SOURCE INFORMATION: Begin
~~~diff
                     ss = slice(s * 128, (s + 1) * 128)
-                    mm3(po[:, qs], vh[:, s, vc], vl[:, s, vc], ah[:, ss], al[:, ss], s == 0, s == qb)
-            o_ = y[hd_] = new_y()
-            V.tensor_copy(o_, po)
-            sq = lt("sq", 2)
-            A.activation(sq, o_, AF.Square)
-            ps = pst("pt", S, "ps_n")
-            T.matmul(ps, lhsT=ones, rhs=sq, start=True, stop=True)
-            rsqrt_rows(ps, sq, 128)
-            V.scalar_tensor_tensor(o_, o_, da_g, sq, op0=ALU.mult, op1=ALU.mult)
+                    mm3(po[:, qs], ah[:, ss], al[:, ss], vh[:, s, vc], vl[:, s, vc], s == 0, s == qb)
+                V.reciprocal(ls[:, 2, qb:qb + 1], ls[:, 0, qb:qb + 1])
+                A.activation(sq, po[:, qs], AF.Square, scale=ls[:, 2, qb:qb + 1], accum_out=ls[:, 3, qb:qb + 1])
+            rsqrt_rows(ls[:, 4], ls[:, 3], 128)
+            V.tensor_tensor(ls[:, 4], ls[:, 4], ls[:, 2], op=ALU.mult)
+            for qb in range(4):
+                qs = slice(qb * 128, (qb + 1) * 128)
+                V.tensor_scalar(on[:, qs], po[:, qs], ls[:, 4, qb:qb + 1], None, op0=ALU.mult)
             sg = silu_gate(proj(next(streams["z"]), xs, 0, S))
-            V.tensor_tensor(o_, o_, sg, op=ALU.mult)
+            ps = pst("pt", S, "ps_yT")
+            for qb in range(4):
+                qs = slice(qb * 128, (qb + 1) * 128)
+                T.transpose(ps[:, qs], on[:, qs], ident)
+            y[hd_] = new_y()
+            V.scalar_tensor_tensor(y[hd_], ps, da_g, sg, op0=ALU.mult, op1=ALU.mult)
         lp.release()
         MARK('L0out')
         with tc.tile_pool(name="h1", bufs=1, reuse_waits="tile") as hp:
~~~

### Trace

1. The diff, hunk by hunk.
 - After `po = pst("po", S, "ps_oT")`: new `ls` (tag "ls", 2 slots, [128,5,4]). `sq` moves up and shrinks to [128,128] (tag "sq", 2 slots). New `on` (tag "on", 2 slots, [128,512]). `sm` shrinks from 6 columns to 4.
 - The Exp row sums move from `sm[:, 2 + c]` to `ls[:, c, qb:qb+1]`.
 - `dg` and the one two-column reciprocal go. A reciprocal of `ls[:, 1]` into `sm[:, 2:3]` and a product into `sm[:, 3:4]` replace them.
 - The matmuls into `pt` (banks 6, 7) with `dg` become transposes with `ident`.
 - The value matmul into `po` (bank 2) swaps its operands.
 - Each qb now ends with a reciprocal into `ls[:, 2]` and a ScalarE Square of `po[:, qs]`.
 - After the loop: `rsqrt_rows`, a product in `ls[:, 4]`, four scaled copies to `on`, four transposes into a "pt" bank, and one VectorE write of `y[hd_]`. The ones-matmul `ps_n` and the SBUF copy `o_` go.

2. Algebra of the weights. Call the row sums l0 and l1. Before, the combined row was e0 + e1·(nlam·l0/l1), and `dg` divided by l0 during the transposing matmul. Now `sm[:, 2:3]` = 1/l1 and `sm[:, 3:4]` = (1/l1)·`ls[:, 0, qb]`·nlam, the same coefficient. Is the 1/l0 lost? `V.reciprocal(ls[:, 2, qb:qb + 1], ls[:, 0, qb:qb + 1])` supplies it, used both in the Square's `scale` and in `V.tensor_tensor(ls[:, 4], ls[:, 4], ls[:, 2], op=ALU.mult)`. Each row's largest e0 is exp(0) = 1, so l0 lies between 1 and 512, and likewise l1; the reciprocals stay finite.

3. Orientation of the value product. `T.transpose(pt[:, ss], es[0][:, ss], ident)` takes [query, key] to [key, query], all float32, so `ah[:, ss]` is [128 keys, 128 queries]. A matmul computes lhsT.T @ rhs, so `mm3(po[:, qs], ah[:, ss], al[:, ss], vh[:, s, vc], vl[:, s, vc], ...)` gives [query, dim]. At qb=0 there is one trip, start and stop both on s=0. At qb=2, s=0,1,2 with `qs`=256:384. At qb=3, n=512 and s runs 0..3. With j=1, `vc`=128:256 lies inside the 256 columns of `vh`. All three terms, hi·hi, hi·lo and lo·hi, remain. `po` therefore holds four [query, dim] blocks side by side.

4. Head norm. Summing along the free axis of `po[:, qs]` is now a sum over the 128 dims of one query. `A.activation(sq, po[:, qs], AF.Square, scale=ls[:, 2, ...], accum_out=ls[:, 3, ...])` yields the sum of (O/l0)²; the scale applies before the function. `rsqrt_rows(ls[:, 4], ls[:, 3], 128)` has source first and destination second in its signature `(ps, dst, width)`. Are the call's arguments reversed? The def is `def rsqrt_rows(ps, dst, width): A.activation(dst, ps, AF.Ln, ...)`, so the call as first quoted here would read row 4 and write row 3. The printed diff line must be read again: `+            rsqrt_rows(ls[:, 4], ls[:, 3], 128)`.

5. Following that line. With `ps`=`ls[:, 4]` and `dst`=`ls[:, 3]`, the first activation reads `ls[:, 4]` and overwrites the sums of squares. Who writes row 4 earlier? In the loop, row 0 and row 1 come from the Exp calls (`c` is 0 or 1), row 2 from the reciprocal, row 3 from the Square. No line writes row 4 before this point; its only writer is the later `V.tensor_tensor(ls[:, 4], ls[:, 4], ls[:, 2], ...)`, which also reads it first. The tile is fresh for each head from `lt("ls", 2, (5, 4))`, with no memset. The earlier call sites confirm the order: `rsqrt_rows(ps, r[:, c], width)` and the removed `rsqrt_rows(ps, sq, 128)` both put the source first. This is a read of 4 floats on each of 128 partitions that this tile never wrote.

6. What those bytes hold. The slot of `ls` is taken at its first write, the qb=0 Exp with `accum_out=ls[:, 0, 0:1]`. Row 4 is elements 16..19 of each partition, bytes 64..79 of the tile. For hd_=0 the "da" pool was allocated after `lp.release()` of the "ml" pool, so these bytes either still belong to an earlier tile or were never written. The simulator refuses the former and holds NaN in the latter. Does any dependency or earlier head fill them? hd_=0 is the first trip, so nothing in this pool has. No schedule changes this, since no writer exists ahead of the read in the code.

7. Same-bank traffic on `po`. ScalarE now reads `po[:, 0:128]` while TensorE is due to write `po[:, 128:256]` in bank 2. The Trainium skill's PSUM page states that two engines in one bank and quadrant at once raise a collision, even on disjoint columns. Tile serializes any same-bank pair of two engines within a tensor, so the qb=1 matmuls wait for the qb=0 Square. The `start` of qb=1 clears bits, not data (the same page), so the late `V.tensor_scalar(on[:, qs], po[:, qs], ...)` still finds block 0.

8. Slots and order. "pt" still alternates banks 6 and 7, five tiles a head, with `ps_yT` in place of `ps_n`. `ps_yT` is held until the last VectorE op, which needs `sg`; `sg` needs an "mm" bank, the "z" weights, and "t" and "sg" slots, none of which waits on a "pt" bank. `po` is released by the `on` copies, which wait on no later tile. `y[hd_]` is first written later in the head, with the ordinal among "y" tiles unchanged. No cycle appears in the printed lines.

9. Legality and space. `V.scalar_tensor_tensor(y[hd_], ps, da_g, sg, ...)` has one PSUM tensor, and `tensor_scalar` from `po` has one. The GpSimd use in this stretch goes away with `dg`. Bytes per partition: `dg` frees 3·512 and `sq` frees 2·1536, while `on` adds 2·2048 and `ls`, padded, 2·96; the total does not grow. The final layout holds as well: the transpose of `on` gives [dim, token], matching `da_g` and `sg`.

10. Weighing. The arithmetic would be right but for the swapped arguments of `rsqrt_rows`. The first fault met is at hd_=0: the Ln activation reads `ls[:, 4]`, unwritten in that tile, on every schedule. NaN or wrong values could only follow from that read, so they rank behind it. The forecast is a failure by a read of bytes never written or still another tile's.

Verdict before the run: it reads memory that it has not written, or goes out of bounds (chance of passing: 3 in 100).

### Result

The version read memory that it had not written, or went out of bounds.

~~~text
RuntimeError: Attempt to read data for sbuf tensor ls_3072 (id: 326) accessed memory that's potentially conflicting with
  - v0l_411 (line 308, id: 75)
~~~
SOURCE INFORMATION: End
• ASSIGNMENT
As the answer, set down only the lines from the data above between the one holding "3. Orientation of" and the one holding "5. Following that", inclusive, exactly as they read.

• WRITTEN SOLUTION
3. Orientation of the value product. `T.transpose(pt[:, ss], es[0][:, ss], ident)` takes [query, key] to [key, query], all float32, so `ah[:, ss]` is [128 keys, 128 queries]. A matmul computes lhsT.T @ rhs, so `mm3(po[:, qs], ah[:, ss], al[:, ss], vh[:, s, vc], vl[:, s, vc], ...)` gives [query, dim]. At qb=0 there is one trip, start and stop both on s=0. At qb=2, s=0,1,2 with `qs`=256:384. At qb=3, n=512 and s runs 0..3. With j=1, `vc`=128:256 lies inside the 256 columns of `vh`. All three terms, hi·hi, hi·lo and lo·hi, remain. `po` therefore holds four [query, dim] blocks side by side.

4. Head norm. Summing along the free axis of `po[:, qs]` is now a sum over the 128 dims of one query. `A.activation(sq, po[:, qs], AF.Square, scale=ls[:, 2, ...], accum_out=ls[:, 3, ...])` yields the sum of (O/l0)²; the scale applies before the function. `rsqrt_rows(ls[:, 4], ls[:, 3], 128)` has source first and destination second in its signature `(ps, dst, width)`. Are the call's arguments reversed? The def is `def rsqrt_rows(ps, dst, width): A.activation(dst, ps, AF.Ln, ...)`, so the call as first quoted here would read row 4 and write row 3. The printed diff line must be read again: `+            rsqrt_rows(ls[:, 4], ls[:, 3], 128)`.

5. Following that line. With `ps`=`ls[:, 4]` and `dst`=`ls[:, 3]`, the first activation reads `ls[:, 4]` and overwrites the sums of squares. Who writes row 4 earlier? In the loop, row 0 and row 1 come from the Exp calls (`c` is 0 or 1), row 2 from the reciprocal, row 3 from the Square. No line writes row 4 before this point; its only writer is the later `V.tensor_tensor(ls[:, 4], ls[:, 4], ls[:, 2], ...)`, which also reads it first. The tile is fresh for each head from `lt("ls", 2, (5, 4))`, with no memset. The earlier call sites confirm the order: `rsqrt_rows(ps, r[:, c], width)` and the removed `rsqrt_rows(ps, sq, 128)` both put the source first. This is a read of 4 floats on each of 128 partitions that this tile never wrote.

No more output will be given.